ASSIGNMENT: Would you please output, word for word, the span of the listing below that opens on the line containing "self.act_first()" and closes on the line containing "self.raw[:, t %"? Include both ends and nothing more.
-------- GIVEN RECORDS
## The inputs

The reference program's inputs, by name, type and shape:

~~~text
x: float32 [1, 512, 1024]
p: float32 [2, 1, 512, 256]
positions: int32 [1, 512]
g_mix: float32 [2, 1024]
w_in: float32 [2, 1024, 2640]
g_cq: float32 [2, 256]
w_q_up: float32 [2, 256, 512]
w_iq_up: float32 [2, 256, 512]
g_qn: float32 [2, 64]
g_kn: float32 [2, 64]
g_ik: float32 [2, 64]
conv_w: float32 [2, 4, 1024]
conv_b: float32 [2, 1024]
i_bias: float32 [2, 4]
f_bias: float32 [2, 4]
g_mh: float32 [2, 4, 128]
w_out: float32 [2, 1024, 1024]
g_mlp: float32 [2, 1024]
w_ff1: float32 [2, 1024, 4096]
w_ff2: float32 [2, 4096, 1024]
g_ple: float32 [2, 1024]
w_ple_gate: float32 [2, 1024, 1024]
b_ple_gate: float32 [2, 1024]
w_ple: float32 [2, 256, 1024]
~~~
----------------
-------- GIVEN RECORDS
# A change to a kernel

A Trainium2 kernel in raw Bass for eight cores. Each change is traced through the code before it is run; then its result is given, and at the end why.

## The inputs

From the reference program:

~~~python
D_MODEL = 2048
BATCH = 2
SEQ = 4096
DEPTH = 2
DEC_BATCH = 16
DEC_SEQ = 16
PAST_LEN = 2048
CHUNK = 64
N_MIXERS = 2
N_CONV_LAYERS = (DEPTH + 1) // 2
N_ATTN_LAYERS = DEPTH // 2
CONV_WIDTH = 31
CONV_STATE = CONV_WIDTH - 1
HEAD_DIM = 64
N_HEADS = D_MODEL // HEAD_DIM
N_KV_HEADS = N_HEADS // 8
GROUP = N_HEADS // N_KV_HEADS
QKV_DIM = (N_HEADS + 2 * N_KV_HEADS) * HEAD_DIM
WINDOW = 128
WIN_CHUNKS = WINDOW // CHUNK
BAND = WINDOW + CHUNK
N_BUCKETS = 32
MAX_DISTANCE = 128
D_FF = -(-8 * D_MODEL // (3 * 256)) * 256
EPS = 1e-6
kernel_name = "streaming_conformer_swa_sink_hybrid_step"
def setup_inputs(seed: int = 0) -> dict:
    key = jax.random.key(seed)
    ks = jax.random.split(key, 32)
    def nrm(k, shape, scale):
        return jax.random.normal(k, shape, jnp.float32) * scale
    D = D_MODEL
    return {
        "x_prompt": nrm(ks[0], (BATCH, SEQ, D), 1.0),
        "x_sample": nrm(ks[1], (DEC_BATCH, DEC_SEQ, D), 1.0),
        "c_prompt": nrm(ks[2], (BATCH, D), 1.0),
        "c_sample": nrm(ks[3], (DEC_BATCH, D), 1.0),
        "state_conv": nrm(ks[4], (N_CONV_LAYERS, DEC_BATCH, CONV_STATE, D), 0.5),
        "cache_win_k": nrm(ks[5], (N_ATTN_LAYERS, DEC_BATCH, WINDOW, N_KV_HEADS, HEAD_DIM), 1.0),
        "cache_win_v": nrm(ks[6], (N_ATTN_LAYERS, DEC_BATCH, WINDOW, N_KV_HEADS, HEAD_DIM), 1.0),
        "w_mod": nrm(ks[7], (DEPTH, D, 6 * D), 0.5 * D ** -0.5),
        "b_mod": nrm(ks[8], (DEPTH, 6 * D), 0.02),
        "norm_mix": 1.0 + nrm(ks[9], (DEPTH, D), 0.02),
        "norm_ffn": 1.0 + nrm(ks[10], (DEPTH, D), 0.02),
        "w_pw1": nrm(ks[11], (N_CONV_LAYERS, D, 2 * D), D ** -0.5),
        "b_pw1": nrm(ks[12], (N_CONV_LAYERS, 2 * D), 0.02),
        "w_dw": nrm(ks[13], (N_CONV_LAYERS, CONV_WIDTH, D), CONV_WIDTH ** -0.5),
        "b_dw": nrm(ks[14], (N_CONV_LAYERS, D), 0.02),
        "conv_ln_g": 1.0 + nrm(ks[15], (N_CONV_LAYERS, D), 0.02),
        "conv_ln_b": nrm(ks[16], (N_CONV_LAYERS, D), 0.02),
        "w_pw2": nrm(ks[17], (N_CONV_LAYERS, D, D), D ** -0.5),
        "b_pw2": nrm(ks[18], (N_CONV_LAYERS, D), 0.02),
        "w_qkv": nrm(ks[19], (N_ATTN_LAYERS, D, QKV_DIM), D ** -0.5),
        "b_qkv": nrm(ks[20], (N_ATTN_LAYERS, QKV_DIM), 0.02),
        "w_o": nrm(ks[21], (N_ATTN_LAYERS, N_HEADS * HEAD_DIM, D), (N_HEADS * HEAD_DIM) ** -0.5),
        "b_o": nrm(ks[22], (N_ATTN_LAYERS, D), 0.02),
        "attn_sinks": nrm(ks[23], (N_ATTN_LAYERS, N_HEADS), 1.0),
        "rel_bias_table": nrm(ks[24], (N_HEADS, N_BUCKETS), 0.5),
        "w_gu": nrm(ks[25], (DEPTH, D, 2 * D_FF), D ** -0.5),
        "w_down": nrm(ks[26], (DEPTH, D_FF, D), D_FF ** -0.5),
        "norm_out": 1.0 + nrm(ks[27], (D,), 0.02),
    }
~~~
----------------
-------- GIVEN RECORDS
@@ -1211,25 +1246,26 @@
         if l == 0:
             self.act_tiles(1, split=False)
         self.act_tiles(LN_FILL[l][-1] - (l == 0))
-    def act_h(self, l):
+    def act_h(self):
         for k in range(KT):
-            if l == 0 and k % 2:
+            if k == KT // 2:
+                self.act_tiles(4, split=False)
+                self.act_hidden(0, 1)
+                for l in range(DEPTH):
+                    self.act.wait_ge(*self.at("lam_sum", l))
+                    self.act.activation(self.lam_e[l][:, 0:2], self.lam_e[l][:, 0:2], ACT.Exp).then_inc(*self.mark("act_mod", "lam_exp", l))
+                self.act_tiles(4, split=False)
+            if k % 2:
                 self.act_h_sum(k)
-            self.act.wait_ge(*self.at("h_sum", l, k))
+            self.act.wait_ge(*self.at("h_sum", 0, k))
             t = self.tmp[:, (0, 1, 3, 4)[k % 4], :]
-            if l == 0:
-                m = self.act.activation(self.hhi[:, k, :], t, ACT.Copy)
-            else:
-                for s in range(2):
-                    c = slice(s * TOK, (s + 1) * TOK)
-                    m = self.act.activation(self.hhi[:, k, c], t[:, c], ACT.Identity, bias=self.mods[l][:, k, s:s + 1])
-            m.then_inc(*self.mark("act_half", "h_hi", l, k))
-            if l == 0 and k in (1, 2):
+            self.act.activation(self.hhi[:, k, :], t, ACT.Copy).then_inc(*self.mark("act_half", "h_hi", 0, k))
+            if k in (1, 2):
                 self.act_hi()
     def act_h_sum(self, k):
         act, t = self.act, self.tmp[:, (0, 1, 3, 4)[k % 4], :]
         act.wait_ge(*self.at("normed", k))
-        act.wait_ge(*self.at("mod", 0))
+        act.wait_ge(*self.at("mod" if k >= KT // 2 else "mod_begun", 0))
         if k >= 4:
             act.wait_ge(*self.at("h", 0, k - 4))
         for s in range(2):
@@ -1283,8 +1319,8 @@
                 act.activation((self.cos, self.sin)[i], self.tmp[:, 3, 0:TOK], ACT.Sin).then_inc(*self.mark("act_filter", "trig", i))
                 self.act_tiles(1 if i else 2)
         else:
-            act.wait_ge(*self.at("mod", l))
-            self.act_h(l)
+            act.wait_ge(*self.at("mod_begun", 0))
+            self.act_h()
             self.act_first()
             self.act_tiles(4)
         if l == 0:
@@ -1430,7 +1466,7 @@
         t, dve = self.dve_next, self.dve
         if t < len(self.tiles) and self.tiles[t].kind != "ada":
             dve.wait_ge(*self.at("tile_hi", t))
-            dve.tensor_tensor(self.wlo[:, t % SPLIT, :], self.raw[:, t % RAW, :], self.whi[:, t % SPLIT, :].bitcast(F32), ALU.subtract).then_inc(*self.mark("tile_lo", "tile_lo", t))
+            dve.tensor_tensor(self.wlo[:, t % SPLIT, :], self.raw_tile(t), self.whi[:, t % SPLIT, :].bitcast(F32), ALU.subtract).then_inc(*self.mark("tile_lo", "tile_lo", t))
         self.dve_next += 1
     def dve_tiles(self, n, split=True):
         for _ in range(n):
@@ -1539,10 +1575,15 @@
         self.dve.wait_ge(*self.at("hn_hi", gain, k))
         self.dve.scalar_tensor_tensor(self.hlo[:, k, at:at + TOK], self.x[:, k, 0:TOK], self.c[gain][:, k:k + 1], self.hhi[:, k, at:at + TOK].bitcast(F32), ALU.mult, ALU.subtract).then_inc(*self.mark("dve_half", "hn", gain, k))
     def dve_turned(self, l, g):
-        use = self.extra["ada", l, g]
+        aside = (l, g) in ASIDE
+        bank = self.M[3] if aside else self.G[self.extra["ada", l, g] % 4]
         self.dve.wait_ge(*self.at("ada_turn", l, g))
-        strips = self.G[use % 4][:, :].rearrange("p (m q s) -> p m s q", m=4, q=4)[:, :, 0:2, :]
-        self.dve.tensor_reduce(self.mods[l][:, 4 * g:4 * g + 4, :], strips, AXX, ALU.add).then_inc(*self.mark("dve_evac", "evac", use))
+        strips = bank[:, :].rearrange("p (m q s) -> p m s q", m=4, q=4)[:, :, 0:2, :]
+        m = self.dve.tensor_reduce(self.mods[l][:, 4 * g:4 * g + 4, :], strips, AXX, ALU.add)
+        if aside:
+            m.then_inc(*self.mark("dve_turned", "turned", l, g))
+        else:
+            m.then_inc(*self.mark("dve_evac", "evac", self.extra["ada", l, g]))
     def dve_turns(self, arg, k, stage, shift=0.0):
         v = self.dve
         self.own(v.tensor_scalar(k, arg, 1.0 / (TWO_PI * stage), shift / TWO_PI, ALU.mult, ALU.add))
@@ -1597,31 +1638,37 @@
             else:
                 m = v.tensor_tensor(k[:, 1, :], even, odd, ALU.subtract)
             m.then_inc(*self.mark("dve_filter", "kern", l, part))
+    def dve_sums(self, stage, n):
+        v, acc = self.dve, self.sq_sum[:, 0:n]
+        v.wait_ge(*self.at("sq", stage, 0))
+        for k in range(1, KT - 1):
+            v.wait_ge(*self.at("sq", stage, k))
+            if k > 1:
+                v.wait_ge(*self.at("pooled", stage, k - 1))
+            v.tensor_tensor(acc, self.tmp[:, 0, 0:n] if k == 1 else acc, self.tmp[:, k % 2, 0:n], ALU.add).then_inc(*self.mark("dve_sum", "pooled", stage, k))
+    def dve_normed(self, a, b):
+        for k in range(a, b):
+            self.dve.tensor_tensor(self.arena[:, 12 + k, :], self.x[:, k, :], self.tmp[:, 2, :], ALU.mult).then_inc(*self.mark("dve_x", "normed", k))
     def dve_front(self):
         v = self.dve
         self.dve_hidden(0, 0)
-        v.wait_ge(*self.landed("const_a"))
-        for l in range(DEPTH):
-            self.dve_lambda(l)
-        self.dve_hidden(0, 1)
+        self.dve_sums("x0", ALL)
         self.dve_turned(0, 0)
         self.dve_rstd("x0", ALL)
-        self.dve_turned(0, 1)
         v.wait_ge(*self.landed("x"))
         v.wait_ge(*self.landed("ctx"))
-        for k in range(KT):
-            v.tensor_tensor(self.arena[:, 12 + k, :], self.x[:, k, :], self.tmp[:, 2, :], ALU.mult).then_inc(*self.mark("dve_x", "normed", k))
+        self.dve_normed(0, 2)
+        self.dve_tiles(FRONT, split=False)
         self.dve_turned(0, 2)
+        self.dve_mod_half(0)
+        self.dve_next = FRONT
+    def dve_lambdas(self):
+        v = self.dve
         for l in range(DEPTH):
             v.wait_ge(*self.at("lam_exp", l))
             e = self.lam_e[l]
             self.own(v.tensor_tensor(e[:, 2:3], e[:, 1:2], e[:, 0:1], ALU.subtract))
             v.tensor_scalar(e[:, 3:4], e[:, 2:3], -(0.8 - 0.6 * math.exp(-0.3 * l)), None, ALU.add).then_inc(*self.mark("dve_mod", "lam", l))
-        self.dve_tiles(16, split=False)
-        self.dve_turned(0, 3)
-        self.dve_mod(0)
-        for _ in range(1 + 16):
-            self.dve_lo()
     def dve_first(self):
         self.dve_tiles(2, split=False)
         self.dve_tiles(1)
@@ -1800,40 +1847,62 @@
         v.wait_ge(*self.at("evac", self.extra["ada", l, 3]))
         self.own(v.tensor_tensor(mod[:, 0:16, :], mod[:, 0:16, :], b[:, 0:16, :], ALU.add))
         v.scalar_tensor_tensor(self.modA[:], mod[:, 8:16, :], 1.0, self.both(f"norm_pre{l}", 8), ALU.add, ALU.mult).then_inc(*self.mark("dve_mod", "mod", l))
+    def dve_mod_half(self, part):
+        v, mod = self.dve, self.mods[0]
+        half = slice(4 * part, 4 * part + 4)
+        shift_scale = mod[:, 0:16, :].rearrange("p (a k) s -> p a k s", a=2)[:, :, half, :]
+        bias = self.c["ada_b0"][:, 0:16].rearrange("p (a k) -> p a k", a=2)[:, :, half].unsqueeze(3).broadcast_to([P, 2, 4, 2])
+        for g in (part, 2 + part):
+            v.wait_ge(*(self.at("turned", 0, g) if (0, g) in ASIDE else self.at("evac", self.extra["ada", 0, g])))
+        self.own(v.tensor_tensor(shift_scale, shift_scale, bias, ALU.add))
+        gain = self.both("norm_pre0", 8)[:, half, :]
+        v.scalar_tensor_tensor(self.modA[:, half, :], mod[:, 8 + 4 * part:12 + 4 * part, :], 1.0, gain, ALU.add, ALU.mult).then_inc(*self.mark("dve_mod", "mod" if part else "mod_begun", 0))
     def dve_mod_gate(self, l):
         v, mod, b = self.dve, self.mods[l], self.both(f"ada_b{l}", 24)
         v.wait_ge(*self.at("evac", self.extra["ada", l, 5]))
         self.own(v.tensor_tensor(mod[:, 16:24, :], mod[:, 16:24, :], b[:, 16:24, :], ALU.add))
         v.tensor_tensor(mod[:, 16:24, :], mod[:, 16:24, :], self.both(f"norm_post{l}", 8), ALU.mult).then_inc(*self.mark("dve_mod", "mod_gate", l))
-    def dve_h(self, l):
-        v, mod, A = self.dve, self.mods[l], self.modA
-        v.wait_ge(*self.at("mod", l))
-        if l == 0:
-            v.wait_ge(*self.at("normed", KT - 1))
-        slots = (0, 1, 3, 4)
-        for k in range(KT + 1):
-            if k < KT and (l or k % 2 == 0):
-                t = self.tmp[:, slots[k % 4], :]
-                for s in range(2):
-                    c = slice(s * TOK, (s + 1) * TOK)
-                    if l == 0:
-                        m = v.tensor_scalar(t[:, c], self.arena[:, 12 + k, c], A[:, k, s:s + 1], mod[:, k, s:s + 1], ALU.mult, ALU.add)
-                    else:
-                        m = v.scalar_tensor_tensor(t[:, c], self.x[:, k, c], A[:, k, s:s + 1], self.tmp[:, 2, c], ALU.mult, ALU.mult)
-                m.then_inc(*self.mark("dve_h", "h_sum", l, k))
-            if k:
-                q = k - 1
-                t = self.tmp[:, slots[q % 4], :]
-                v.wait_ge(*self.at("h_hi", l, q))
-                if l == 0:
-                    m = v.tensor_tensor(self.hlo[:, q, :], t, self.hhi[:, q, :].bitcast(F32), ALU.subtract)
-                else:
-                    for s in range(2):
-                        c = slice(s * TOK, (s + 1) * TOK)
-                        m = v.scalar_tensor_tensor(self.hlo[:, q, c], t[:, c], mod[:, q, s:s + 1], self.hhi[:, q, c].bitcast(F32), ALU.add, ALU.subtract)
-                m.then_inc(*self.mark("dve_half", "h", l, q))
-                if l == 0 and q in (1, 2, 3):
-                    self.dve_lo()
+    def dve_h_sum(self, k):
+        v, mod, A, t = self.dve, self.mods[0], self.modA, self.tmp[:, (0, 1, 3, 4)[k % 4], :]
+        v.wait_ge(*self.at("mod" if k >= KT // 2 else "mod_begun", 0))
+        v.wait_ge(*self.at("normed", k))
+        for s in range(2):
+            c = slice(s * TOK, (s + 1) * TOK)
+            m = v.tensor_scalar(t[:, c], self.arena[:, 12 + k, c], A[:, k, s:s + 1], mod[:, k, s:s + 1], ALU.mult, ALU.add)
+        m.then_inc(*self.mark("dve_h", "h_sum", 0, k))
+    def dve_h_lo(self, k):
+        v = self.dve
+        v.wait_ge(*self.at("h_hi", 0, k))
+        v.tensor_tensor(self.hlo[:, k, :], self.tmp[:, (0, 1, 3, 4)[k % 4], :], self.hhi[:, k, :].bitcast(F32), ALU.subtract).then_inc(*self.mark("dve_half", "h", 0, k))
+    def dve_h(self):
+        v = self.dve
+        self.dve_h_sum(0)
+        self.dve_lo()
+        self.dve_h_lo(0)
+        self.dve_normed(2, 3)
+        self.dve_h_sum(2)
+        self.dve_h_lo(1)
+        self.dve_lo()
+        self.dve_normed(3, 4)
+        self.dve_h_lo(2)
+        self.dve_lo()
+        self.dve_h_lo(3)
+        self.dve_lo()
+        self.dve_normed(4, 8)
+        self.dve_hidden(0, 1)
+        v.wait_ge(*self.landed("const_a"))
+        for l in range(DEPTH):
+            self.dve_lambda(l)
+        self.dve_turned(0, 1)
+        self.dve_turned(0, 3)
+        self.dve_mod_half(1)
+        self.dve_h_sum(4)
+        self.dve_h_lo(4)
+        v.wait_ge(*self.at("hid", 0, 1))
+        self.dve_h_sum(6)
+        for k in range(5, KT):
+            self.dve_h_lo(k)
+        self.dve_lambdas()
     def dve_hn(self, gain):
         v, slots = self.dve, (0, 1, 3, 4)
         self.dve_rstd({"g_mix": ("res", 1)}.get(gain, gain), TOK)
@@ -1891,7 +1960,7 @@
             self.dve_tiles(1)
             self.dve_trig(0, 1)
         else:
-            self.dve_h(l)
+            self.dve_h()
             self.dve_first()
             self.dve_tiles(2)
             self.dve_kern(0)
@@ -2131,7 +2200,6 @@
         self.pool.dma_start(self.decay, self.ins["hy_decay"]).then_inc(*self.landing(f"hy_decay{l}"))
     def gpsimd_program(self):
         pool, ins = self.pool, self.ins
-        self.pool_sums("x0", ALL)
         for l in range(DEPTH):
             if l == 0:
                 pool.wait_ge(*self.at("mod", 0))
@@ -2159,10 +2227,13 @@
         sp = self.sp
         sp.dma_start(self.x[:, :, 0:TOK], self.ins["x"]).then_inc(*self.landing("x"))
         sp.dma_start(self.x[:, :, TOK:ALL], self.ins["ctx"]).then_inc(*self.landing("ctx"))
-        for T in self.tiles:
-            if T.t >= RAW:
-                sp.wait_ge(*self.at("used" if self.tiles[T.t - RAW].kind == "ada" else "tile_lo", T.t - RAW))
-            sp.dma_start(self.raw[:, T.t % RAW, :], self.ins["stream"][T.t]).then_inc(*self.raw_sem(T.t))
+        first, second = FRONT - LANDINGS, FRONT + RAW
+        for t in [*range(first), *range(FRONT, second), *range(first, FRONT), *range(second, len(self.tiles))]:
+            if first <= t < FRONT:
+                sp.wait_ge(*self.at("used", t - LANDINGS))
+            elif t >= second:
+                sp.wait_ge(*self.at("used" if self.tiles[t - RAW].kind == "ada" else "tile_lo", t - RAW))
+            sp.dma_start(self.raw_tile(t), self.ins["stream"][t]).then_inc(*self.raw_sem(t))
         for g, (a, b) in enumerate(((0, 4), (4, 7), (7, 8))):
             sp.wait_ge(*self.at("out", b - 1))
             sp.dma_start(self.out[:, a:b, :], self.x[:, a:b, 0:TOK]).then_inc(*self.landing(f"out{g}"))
----------------
EXPECTED OUTPUT:
             self.act_first()
             self.act_tiles(4)
         if l == 0:
@@ -1430,7 +1466,7 @@
         t, dve = self.dve_next, self.dve
         if t < len(self.tiles) and self.tiles[t].kind != "ada":
             dve.wait_ge(*self.at("tile_hi", t))
-            dve.tensor_tensor(self.wlo[:, t % SPLIT, :], self.raw[:, t % RAW, :], self.whi[:, t % SPLIT, :].bitcast(F32), ALU.subtract).then_inc(*self.mark("tile_lo", "tile_lo", t))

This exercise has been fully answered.